(Saved data entries)
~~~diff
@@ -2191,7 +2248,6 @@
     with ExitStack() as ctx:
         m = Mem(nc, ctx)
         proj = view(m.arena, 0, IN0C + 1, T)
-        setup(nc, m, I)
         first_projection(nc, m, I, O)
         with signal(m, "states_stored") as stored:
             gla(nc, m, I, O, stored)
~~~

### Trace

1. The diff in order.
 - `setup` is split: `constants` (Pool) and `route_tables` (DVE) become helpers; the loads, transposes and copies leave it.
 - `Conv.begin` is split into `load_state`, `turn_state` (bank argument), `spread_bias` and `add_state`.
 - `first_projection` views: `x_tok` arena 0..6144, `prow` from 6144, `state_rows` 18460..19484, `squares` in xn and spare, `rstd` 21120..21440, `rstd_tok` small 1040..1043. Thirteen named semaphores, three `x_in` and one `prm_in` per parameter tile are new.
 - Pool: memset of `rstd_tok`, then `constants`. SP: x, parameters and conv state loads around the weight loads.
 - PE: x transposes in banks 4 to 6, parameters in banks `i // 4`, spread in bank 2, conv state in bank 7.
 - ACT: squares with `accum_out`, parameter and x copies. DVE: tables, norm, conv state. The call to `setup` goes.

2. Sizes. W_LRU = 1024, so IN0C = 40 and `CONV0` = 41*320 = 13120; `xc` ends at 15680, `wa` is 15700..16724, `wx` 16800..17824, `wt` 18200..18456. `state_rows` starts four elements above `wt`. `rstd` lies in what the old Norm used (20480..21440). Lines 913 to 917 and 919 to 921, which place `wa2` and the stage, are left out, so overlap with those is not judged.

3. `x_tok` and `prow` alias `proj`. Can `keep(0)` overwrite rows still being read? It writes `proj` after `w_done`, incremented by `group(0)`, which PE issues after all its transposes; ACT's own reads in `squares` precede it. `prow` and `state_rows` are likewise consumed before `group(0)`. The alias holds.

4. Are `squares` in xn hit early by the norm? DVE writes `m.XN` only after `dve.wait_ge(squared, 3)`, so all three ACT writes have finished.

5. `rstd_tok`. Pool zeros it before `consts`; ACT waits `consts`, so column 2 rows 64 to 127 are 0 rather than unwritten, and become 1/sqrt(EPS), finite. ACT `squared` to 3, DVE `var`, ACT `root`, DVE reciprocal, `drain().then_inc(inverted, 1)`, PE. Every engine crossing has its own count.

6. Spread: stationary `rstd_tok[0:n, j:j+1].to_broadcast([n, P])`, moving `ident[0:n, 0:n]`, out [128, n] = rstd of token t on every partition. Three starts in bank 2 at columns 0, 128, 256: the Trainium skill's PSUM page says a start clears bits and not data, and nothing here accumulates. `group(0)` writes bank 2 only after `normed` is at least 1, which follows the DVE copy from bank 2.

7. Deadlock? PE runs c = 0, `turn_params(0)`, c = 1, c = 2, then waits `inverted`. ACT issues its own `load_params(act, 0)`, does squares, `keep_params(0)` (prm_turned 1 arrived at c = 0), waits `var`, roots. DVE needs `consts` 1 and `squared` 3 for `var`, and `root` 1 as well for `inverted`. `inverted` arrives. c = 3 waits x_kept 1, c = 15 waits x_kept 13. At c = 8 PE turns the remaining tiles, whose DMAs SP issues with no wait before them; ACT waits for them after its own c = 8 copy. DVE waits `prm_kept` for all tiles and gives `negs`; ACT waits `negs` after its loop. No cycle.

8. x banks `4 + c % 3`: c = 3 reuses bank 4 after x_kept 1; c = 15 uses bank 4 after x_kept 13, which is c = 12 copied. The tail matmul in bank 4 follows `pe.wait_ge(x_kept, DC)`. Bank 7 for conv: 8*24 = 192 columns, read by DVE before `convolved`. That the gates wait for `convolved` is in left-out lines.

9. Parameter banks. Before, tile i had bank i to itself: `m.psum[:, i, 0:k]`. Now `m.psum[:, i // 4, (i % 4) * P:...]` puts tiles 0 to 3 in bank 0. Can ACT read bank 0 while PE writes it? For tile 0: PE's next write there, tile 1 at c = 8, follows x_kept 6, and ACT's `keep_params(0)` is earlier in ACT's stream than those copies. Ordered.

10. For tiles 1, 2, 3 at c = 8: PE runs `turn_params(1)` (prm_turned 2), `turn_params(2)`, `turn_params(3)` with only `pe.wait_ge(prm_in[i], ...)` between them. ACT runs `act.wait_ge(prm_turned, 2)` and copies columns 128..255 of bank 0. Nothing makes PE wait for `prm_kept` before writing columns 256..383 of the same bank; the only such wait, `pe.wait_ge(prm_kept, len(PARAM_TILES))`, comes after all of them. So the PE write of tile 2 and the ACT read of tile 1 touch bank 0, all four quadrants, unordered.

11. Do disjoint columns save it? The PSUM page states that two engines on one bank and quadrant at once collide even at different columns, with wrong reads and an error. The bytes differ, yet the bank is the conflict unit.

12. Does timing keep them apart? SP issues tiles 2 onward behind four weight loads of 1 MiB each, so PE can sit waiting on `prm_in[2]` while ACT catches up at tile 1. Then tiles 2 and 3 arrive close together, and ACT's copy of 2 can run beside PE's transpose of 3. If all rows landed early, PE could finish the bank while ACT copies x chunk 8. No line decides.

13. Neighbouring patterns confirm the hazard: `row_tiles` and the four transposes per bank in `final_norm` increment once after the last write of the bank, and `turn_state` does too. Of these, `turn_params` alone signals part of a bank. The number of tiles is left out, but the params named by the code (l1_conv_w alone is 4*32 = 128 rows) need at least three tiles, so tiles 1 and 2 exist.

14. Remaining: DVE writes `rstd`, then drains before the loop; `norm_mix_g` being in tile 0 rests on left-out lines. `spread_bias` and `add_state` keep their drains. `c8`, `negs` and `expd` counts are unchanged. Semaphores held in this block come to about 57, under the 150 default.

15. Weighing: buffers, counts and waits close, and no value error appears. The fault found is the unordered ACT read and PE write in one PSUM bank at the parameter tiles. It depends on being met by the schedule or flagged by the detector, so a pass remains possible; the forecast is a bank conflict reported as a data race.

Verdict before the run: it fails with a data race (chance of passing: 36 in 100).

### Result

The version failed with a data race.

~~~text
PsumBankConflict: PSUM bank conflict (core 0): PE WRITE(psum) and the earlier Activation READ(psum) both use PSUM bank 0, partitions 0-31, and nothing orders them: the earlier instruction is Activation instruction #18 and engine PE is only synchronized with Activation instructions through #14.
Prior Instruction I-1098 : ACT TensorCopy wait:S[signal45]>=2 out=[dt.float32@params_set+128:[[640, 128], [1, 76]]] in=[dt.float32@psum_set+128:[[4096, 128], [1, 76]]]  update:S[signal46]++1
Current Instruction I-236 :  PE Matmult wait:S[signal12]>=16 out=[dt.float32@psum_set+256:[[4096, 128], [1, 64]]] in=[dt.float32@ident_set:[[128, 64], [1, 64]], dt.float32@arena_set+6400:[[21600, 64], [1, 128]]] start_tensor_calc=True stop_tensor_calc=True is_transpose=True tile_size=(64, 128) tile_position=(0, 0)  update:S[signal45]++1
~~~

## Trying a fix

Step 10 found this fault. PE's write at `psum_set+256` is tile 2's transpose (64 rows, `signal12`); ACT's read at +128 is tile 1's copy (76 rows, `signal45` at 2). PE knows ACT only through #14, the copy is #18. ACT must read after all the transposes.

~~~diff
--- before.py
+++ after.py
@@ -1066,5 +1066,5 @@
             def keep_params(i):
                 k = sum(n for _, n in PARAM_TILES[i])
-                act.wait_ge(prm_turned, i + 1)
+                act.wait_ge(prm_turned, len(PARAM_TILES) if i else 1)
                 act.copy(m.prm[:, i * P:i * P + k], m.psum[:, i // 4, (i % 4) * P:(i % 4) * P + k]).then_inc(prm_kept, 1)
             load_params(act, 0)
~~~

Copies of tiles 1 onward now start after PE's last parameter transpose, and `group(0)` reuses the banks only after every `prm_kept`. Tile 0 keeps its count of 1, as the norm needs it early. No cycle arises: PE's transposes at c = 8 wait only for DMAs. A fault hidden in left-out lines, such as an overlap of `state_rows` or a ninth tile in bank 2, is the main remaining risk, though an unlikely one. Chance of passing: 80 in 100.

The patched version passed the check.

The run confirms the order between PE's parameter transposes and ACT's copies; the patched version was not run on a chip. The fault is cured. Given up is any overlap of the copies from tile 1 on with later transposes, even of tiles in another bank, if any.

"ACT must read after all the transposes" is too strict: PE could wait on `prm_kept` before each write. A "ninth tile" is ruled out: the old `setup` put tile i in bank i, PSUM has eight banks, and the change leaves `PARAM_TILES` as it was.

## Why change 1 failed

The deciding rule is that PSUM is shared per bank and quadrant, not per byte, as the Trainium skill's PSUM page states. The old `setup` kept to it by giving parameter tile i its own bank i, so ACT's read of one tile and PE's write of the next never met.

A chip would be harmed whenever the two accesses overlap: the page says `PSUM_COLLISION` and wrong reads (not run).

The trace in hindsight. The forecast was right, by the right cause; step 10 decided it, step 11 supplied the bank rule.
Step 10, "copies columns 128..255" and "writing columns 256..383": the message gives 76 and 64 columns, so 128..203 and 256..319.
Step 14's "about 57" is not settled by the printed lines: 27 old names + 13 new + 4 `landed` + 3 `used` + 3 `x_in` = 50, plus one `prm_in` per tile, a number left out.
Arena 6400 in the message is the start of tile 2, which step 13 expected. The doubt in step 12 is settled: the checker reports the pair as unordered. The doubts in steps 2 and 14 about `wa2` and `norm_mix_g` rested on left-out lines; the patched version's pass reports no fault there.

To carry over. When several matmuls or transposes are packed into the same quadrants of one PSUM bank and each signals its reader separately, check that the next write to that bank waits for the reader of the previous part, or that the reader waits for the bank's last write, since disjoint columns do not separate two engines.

▶ _What is expected_
All lines above that contain "conflict" are required in the answer.

▶ _Answer to the exercise_
11. Do disjoint columns save it? The PSUM page states that two engines on one bank and quadrant at once collide even at different columns, with wrong reads and an error. The bytes differ, yet the bank is the conflict unit.
15. Weighing: buffers, counts and waits close, and no value error appears. The fault found is the unordered ACT read and PE write in one PSUM bank at the parameter tiles. It depends on being met by the schedule or flagged by the detector, so a pass remains possible; the forecast is a bank conflict reported as a data race.
PsumBankConflict: PSUM bank conflict (core 0): PE WRITE(psum) and the earlier Activation READ(psum) both use PSUM bank 0, partitions 0-31, and nothing orders them: the earlier instruction is Activation instruction #18 and engine PE is only synchronized with Activation instructions through #14.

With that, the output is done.